# [Your task]
Which lines below contain "from"? Pull them out.
-- Opening Marker --
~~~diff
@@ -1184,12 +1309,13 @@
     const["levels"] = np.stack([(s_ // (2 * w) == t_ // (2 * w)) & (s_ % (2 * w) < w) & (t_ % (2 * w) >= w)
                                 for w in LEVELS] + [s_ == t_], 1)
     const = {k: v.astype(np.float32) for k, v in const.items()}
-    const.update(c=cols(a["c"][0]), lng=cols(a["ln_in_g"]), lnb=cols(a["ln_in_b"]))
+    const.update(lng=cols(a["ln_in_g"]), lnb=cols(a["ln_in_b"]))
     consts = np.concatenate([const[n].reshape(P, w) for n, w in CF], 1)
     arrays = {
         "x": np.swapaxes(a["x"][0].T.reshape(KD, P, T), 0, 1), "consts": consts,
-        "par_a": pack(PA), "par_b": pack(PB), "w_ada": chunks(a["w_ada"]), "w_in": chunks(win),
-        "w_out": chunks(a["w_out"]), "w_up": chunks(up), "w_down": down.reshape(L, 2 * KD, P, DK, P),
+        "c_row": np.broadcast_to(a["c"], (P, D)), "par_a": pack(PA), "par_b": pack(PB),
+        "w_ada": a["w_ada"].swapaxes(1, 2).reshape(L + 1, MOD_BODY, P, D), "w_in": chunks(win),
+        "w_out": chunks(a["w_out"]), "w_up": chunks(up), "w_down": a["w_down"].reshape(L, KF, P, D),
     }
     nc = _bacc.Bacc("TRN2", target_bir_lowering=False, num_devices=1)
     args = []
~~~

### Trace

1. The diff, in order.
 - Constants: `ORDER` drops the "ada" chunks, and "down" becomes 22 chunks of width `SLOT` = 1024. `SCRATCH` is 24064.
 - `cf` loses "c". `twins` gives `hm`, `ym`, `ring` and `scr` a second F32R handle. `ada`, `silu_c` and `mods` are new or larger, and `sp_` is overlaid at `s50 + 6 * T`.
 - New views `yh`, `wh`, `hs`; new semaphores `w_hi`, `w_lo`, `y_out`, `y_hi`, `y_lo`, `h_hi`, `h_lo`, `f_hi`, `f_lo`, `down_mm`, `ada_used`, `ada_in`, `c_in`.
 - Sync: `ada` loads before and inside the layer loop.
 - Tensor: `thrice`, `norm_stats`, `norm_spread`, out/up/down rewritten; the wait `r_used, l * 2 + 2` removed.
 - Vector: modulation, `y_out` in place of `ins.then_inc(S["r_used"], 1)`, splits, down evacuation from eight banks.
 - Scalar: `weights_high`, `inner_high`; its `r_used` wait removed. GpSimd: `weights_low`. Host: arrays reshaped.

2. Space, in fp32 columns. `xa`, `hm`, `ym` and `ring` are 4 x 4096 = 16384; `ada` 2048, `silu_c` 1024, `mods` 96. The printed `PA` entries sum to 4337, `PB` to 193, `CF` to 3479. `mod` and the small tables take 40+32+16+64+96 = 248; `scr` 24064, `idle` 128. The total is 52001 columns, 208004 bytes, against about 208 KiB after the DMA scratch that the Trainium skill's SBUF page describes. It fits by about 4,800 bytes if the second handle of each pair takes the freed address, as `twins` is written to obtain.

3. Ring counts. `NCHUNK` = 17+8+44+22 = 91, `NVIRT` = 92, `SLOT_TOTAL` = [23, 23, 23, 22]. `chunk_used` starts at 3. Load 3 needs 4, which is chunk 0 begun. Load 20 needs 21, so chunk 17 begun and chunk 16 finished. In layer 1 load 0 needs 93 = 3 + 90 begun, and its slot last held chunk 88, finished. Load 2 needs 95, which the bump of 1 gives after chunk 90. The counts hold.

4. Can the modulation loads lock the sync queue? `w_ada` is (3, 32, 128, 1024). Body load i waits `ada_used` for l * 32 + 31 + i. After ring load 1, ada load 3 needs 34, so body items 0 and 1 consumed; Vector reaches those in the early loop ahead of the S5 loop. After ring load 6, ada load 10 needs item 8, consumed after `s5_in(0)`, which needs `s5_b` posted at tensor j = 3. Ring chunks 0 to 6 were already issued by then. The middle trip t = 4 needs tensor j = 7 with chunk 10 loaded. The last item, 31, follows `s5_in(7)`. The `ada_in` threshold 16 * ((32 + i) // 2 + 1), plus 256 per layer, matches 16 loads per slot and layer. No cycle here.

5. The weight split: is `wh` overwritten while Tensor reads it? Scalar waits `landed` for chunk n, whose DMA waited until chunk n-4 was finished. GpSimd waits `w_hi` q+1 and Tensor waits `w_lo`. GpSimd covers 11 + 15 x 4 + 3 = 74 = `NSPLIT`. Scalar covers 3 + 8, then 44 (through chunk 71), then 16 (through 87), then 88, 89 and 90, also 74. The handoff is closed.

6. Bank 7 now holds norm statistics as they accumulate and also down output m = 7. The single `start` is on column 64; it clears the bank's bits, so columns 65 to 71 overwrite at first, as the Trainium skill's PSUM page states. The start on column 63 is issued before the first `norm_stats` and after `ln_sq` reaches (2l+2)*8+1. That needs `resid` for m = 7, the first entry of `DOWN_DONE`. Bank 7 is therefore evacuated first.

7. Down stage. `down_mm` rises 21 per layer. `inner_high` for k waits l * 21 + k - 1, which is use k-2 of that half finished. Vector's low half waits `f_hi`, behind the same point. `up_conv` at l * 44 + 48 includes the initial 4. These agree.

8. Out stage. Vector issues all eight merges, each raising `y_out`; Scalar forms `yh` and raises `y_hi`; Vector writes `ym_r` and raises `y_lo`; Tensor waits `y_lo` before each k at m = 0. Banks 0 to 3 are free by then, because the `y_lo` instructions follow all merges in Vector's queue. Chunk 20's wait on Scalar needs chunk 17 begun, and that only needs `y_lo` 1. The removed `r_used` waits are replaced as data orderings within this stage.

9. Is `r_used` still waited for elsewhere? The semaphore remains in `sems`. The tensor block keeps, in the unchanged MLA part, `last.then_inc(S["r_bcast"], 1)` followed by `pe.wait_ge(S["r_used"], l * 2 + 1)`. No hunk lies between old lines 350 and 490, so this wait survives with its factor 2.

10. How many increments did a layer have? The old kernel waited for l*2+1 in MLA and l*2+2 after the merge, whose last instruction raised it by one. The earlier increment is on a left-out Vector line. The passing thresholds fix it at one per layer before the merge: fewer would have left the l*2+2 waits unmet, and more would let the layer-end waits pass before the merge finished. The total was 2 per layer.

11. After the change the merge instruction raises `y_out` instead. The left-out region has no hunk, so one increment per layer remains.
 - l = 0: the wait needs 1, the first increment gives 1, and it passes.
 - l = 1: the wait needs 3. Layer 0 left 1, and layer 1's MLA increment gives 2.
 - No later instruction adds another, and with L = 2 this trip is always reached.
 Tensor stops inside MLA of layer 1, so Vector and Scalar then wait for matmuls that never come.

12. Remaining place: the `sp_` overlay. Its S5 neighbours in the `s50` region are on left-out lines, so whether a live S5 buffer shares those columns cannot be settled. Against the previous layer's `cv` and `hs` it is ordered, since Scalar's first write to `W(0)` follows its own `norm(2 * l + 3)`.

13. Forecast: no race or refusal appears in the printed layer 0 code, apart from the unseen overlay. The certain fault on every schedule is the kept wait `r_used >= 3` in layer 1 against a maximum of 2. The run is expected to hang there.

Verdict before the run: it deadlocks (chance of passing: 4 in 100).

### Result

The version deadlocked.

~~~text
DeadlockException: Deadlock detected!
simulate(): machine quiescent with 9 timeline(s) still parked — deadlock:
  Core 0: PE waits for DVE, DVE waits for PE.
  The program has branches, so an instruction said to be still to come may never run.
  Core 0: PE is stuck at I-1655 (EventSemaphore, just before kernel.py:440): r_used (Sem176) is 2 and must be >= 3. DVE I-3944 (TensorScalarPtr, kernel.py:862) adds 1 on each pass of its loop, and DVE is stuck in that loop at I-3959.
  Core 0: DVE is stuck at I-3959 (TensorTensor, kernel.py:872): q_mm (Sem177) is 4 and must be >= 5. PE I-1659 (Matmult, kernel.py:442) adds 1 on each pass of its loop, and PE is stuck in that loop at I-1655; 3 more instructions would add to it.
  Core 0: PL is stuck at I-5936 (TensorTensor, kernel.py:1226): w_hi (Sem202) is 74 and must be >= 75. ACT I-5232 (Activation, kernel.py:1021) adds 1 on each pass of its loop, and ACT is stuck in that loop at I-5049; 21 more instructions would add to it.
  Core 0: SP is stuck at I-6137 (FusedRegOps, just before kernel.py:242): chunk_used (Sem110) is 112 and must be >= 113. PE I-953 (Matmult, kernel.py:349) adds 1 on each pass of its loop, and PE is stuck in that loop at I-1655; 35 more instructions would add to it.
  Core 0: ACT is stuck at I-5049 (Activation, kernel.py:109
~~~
-- Closing Marker --
# [Expected answer]
 - Vector: modulation, `y_out` in place of `ins.then_inc(S["r_used"], 1)`, splits, down evacuation from eight banks.
13. Forecast: no race or refusal appears in the printed layer 0 code, apart from the unseen overlay. The certain fault on every schedule is the kept wait `r_used >= 3` in layer 1 against a maximum of 2. The run is expected to hang there.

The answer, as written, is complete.